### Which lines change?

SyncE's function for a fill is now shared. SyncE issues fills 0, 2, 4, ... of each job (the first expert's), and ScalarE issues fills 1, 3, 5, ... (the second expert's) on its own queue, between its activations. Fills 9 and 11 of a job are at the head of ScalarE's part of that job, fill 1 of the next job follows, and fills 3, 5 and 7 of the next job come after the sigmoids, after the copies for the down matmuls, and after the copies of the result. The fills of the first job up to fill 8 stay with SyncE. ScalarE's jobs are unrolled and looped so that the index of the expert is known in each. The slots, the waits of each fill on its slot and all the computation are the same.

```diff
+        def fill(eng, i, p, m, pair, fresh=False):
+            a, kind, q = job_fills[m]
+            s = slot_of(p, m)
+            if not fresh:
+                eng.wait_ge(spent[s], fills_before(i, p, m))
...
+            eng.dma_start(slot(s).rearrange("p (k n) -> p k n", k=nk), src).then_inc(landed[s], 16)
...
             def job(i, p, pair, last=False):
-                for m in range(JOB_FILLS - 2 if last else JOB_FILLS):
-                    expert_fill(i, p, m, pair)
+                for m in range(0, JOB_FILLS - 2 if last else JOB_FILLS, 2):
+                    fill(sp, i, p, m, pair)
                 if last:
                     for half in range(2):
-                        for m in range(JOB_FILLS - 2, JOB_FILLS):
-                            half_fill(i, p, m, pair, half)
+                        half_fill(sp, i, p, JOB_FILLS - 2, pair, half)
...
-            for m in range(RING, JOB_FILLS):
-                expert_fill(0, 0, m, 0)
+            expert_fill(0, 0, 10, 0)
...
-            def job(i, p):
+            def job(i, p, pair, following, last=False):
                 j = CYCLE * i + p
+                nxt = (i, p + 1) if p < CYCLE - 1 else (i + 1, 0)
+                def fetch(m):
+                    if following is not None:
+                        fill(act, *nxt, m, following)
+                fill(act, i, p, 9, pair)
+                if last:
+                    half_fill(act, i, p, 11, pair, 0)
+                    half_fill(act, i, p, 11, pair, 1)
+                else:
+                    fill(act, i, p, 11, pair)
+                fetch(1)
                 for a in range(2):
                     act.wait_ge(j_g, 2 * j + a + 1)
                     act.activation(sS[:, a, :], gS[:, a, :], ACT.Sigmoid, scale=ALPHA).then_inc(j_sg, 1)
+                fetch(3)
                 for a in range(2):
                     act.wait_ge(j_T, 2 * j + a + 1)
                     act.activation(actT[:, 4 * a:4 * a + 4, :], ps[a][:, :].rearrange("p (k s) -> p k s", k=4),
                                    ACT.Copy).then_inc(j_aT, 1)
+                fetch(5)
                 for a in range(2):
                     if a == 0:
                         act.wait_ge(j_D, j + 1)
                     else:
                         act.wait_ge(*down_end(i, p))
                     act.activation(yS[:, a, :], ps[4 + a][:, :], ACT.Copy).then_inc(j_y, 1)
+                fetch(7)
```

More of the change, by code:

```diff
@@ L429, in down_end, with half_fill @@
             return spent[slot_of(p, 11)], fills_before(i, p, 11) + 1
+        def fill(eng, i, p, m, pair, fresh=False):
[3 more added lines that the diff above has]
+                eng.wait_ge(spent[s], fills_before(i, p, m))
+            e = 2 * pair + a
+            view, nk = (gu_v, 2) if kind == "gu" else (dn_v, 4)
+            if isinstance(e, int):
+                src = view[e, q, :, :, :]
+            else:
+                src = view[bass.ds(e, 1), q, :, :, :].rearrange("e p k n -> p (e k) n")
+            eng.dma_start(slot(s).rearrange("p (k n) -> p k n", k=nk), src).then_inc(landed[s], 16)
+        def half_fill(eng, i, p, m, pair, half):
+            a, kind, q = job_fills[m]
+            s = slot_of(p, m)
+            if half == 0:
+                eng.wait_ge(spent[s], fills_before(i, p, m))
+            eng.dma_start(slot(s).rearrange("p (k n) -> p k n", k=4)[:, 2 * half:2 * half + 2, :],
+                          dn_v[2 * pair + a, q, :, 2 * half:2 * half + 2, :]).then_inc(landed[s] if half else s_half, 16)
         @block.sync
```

# Work task:
Give back the whole listing. Match it exactly.

# Exercise response:
### Which lines change?

SyncE's function for a fill is now shared. SyncE issues fills 0, 2, 4, ... of each job (the first expert's), and ScalarE issues fills 1, 3, 5, ... (the second expert's) on its own queue, between its activations. Fills 9 and 11 of a job are at the head of ScalarE's part of that job, fill 1 of the next job follows, and fills 3, 5 and 7 of the next job come after the sigmoids, after the copies for the down matmuls, and after the copies of the result. The fills of the first job up to fill 8 stay with SyncE. ScalarE's jobs are unrolled and looped so that the index of the expert is known in each. The slots, the waits of each fill on its slot and all the computation are the same.

```diff
+        def fill(eng, i, p, m, pair, fresh=False):
+            a, kind, q = job_fills[m]
+            s = slot_of(p, m)
+            if not fresh:
+                eng.wait_ge(spent[s], fills_before(i, p, m))
...
+            eng.dma_start(slot(s).rearrange("p (k n) -> p k n", k=nk), src).then_inc(landed[s], 16)
...
             def job(i, p, pair, last=False):
-                for m in range(JOB_FILLS - 2 if last else JOB_FILLS):
-                    expert_fill(i, p, m, pair)
+                for m in range(0, JOB_FILLS - 2 if last else JOB_FILLS, 2):
+                    fill(sp, i, p, m, pair)
                 if last:
                     for half in range(2):
-                        for m in range(JOB_FILLS - 2, JOB_FILLS):
-                            half_fill(i, p, m, pair, half)
+                        half_fill(sp, i, p, JOB_FILLS - 2, pair, half)
...
-            for m in range(RING, JOB_FILLS):
-                expert_fill(0, 0, m, 0)
+            expert_fill(0, 0, 10, 0)
...
-            def job(i, p):
+            def job(i, p, pair, following, last=False):
                 j = CYCLE * i + p
+                nxt = (i, p + 1) if p < CYCLE - 1 else (i + 1, 0)
+                def fetch(m):
+                    if following is not None:
+                        fill(act, *nxt, m, following)
+                fill(act, i, p, 9, pair)
+                if last:
+                    half_fill(act, i, p, 11, pair, 0)
+                    half_fill(act, i, p, 11, pair, 1)
+                else:
+                    fill(act, i, p, 11, pair)
+                fetch(1)
                 for a in range(2):
                     act.wait_ge(j_g, 2 * j + a + 1)
                     act.activation(sS[:, a, :], gS[:, a, :], ACT.Sigmoid, scale=ALPHA).then_inc(j_sg, 1)
+                fetch(3)
                 for a in range(2):
                     act.wait_ge(j_T, 2 * j + a + 1)
                     act.activation(actT[:, 4 * a:4 * a + 4, :], ps[a][:, :].rearrange("p (k s) -> p k s", k=4),
                                    ACT.Copy).then_inc(j_aT, 1)
+                fetch(5)
                 for a in range(2):
                     if a == 0:
                         act.wait_ge(j_D, j + 1)
                     else:
                         act.wait_ge(*down_end(i, p))
                     act.activation(yS[:, a, :], ps[4 + a][:, :], ACT.Copy).then_inc(j_y, 1)
+                fetch(7)
```

More of the change, by code:

```diff
@@ L429, in down_end, with half_fill @@
             return spent[slot_of(p, 11)], fills_before(i, p, 11) + 1
+        def fill(eng, i, p, m, pair, fresh=False):
[3 more added lines that the diff above has]
+                eng.wait_ge(spent[s], fills_before(i, p, m))
+            e = 2 * pair + a
+            view, nk = (gu_v, 2) if kind == "gu" else (dn_v, 4)
+            if isinstance(e, int):
+                src = view[e, q, :, :, :]
+            else:
+                src = view[bass.ds(e, 1), q, :, :, :].rearrange("e p k n -> p (e k) n")
+            eng.dma_start(slot(s).rearrange("p (k n) -> p k n", k=nk), src).then_inc(landed[s], 16)
+        def half_fill(eng, i, p, m, pair, half):
+            a, kind, q = job_fills[m]
+            s = slot_of(p, m)
+            if half == 0:
+                eng.wait_ge(spent[s], fills_before(i, p, m))
+            eng.dma_start(slot(s).rearrange("p (k n) -> p k n", k=4)[:, 2 * half:2 * half + 2, :],
+                          dn_v[2 * pair + a, q, :, 2 * half:2 * half + 2, :]).then_inc(landed[s] if half else s_half, 16)
         @block.sync
```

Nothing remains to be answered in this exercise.